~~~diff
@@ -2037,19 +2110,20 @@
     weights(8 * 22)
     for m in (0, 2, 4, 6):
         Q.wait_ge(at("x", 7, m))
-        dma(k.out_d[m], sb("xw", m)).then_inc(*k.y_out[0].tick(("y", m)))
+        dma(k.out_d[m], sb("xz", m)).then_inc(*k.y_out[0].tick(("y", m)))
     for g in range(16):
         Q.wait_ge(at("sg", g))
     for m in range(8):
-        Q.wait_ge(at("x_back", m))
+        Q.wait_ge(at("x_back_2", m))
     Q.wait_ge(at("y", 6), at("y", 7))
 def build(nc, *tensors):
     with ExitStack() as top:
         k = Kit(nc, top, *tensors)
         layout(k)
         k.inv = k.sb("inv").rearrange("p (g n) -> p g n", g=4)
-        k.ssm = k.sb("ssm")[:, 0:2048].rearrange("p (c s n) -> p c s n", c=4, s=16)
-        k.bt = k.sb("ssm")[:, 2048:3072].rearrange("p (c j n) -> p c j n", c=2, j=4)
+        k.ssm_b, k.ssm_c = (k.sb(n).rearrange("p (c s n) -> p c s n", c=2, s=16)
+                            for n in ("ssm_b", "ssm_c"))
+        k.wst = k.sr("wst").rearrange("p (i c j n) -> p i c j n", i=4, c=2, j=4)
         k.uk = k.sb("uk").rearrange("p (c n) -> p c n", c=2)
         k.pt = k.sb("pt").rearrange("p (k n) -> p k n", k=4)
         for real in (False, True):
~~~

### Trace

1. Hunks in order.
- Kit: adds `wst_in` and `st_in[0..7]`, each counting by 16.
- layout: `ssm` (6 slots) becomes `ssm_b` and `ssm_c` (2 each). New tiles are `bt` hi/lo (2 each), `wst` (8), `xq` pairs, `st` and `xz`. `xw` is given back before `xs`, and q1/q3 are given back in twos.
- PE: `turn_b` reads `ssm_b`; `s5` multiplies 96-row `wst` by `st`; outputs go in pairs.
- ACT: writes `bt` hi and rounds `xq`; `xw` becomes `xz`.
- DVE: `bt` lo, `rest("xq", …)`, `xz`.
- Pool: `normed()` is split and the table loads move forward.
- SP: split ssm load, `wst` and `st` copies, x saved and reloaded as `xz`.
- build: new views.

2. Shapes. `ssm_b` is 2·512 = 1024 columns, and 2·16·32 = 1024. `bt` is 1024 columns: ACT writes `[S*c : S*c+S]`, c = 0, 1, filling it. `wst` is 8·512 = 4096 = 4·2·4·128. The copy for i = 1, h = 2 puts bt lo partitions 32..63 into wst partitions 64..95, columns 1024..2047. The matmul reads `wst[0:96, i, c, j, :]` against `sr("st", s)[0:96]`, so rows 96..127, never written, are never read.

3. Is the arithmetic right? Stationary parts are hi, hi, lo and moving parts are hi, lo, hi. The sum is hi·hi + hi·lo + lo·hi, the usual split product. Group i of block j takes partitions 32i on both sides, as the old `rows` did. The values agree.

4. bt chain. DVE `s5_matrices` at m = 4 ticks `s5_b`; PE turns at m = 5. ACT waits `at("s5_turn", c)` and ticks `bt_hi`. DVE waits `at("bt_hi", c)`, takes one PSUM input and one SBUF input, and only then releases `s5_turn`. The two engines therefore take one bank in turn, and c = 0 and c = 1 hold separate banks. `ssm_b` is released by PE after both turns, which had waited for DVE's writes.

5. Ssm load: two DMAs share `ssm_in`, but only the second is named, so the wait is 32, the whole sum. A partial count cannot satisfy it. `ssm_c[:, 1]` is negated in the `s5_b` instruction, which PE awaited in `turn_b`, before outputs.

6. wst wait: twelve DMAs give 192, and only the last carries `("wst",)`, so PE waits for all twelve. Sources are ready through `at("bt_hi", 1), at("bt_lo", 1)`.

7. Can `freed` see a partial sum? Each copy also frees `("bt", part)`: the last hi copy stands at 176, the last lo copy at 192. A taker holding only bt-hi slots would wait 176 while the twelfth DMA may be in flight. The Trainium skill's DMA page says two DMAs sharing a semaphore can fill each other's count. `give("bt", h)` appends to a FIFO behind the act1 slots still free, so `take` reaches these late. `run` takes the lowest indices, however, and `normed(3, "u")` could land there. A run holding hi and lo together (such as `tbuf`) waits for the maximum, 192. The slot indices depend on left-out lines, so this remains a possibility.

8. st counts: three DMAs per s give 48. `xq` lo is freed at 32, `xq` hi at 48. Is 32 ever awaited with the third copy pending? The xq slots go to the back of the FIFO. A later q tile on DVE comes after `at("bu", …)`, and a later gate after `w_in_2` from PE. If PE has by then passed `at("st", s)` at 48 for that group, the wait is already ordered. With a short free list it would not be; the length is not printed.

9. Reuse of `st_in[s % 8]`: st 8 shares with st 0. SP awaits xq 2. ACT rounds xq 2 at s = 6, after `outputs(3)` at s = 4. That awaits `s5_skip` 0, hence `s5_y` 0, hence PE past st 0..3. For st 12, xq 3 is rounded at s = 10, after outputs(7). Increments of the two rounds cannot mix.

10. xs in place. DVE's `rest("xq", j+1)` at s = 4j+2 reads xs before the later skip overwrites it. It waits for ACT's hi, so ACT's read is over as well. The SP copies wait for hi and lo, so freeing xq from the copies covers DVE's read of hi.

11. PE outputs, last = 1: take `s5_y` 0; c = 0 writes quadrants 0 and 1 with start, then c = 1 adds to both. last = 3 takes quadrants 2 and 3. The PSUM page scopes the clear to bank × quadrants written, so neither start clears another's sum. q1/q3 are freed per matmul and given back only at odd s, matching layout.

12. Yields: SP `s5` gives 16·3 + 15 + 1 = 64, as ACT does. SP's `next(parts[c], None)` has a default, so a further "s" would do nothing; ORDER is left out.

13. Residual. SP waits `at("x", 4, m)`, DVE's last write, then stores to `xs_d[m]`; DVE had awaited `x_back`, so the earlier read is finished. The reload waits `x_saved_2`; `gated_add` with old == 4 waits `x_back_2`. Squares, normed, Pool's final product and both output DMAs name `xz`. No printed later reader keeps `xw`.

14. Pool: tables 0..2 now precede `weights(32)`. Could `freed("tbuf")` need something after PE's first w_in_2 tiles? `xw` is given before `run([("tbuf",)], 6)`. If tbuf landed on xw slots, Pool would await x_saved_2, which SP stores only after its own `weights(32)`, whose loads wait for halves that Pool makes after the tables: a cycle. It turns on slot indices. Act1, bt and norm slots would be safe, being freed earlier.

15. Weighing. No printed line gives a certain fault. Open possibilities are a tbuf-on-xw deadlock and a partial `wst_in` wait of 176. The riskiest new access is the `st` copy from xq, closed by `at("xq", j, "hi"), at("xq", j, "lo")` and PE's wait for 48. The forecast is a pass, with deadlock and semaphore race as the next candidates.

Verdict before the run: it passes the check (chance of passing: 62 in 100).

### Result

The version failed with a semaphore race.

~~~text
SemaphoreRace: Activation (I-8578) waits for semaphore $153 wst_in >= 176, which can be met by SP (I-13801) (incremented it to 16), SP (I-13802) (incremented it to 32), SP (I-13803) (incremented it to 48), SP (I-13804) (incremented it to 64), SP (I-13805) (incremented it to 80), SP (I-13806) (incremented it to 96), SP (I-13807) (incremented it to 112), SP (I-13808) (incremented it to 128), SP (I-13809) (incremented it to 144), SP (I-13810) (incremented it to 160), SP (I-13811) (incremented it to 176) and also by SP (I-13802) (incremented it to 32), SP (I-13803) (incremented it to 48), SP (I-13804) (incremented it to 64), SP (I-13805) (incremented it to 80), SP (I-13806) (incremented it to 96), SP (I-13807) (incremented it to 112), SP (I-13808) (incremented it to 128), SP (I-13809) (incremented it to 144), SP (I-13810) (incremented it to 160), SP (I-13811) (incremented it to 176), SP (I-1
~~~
--------
### EXERCISE
Please report how many lines of the listing contain the word "FIFO", and include nothing beyond that number.

### EXERCISE OUTPUT
2